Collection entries

_ _ _ _ _

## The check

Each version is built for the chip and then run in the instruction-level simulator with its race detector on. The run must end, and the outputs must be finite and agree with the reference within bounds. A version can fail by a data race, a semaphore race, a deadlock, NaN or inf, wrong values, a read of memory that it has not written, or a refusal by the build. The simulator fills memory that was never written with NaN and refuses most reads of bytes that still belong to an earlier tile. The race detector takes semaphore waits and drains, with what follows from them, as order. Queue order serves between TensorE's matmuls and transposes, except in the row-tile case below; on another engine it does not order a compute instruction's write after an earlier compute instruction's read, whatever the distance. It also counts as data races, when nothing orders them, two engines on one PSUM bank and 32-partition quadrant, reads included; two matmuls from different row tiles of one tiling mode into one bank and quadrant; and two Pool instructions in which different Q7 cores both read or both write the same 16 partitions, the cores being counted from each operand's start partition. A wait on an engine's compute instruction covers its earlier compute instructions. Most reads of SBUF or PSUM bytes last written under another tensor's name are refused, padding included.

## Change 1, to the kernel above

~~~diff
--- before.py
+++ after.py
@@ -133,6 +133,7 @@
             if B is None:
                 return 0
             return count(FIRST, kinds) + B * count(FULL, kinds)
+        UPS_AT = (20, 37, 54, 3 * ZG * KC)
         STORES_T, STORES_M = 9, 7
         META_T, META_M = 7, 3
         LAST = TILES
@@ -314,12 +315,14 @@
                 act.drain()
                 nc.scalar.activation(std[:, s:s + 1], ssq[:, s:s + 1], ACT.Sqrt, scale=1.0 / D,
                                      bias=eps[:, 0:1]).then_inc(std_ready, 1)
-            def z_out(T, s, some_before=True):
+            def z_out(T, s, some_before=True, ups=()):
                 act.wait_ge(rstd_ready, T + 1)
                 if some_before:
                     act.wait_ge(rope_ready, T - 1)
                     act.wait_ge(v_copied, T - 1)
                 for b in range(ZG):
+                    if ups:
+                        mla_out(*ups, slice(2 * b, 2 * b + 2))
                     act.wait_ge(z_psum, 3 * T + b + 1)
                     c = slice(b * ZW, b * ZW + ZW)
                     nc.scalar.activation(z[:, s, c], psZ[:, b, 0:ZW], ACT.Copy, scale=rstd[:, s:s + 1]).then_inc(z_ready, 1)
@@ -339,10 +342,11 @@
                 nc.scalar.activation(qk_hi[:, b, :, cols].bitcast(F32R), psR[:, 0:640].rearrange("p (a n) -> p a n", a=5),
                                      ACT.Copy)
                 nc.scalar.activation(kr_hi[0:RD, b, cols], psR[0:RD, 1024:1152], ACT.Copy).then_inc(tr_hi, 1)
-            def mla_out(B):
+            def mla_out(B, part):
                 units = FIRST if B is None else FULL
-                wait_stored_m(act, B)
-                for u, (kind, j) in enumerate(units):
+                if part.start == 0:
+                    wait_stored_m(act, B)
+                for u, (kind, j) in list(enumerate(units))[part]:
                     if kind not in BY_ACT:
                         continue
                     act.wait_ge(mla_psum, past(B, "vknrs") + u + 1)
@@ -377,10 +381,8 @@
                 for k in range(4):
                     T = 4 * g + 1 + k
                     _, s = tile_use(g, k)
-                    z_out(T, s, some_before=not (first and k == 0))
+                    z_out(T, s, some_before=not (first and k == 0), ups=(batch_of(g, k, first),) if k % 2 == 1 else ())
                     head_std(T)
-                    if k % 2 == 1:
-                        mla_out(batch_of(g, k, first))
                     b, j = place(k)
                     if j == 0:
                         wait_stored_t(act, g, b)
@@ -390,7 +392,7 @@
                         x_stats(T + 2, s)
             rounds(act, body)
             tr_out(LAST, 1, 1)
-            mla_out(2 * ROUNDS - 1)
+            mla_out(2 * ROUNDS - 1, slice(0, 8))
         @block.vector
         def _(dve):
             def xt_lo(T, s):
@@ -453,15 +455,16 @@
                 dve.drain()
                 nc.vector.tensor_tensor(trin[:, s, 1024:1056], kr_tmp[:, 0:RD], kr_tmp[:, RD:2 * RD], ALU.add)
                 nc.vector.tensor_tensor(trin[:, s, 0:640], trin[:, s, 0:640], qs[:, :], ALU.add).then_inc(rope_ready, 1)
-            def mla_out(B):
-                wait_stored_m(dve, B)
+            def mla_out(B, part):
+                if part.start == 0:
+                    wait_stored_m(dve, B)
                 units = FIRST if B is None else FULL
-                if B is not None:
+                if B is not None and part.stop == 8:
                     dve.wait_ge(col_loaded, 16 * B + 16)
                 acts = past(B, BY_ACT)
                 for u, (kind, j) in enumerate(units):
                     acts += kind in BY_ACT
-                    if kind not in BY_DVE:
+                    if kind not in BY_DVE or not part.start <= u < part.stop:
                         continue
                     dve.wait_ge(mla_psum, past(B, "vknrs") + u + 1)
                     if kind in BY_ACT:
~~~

_ _ _ _ _

Task requirements: Set down the records above once more, exactly as they stand.

Task response:
## The check

Each version is built for the chip and then run in the instruction-level simulator with its race detector on. The run must end, and the outputs must be finite and agree with the reference within bounds. A version can fail by a data race, a semaphore race, a deadlock, NaN or inf, wrong values, a read of memory that it has not written, or a refusal by the build. The simulator fills memory that was never written with NaN and refuses most reads of bytes that still belong to an earlier tile. The race detector takes semaphore waits and drains, with what follows from them, as order. Queue order serves between TensorE's matmuls and transposes, except in the row-tile case below; on another engine it does not order a compute instruction's write after an earlier compute instruction's read, whatever the distance. It also counts as data races, when nothing orders them, two engines on one PSUM bank and 32-partition quadrant, reads included; two matmuls from different row tiles of one tiling mode into one bank and quadrant; and two Pool instructions in which different Q7 cores both read or both write the same 16 partitions, the cores being counted from each operand's start partition. A wait on an engine's compute instruction covers its earlier compute instructions. Most reads of SBUF or PSUM bytes last written under another tensor's name are refused, padding included.

## Change 1, to the kernel above

~~~diff
--- before.py
+++ after.py
@@ -133,6 +133,7 @@
             if B is None:
                 return 0
             return count(FIRST, kinds) + B * count(FULL, kinds)
+        UPS_AT = (20, 37, 54, 3 * ZG * KC)
         STORES_T, STORES_M = 9, 7
         META_T, META_M = 7, 3
         LAST = TILES
@@ -314,12 +315,14 @@
                 act.drain()
                 nc.scalar.activation(std[:, s:s + 1], ssq[:, s:s + 1], ACT.Sqrt, scale=1.0 / D,
                                      bias=eps[:, 0:1]).then_inc(std_ready, 1)
-            def z_out(T, s, some_before=True):
+            def z_out(T, s, some_before=True, ups=()):
                 act.wait_ge(rstd_ready, T + 1)
                 if some_before:
                     act.wait_ge(rope_ready, T - 1)
                     act.wait_ge(v_copied, T - 1)
                 for b in range(ZG):
+                    if ups:
+                        mla_out(*ups, slice(2 * b, 2 * b + 2))
                     act.wait_ge(z_psum, 3 * T + b + 1)
                     c = slice(b * ZW, b * ZW + ZW)
                     nc.scalar.activation(z[:, s, c], psZ[:, b, 0:ZW], ACT.Copy, scale=rstd[:, s:s + 1]).then_inc(z_ready, 1)
@@ -339,10 +342,11 @@
                 nc.scalar.activation(qk_hi[:, b, :, cols].bitcast(F32R), psR[:, 0:640].rearrange("p (a n) -> p a n", a=5),
                                      ACT.Copy)
                 nc.scalar.activation(kr_hi[0:RD, b, cols], psR[0:RD, 1024:1152], ACT.Copy).then_inc(tr_hi, 1)
-            def mla_out(B):
+            def mla_out(B, part):
                 units = FIRST if B is None else FULL
-                wait_stored_m(act, B)
-                for u, (kind, j) in enumerate(units):
+                if part.start == 0:
+                    wait_stored_m(act, B)
+                for u, (kind, j) in list(enumerate(units))[part]:
                     if kind not in BY_ACT:
                         continue
                     act.wait_ge(mla_psum, past(B, "vknrs") + u + 1)
@@ -377,10 +381,8 @@
                 for k in range(4):
                     T = 4 * g + 1 + k
                     _, s = tile_use(g, k)
-                    z_out(T, s, some_before=not (first and k == 0))
+                    z_out(T, s, some_before=not (first and k == 0), ups=(batch_of(g, k, first),) if k % 2 == 1 else ())
                     head_std(T)
-                    if k % 2 == 1:
-                        mla_out(batch_of(g, k, first))
                     b, j = place(k)
                     if j == 0:
                         wait_stored_t(act, g, b)
@@ -390,7 +392,7 @@
                         x_stats(T + 2, s)
             rounds(act, body)
             tr_out(LAST, 1, 1)
-            mla_out(2 * ROUNDS - 1)
+            mla_out(2 * ROUNDS - 1, slice(0, 8))
         @block.vector
         def _(dve):
             def xt_lo(T, s):
@@ -453,15 +455,16 @@
                 dve.drain()
                 nc.vector.tensor_tensor(trin[:, s, 1024:1056], kr_tmp[:, 0:RD], kr_tmp[:, RD:2 * RD], ALU.add)
                 nc.vector.tensor_tensor(trin[:, s, 0:640], trin[:, s, 0:640], qs[:, :], ALU.add).then_inc(rope_ready, 1)
-            def mla_out(B):
-                wait_stored_m(dve, B)
+            def mla_out(B, part):
+                if part.start == 0:
+                    wait_stored_m(dve, B)
                 units = FIRST if B is None else FULL
-                if B is not None:
+                if B is not None and part.stop == 8:
                     dve.wait_ge(col_loaded, 16 * B + 16)
                 acts = past(B, BY_ACT)
                 for u, (kind, j) in enumerate(units):
                     acts += kind in BY_ACT
-                    if kind not in BY_DVE:
+                    if kind not in BY_DVE or not part.start <= u < part.stop:
                         continue
                     dve.wait_ge(mla_psum, past(B, "vknrs") + u + 1)
                     if kind in BY_ACT:
~~~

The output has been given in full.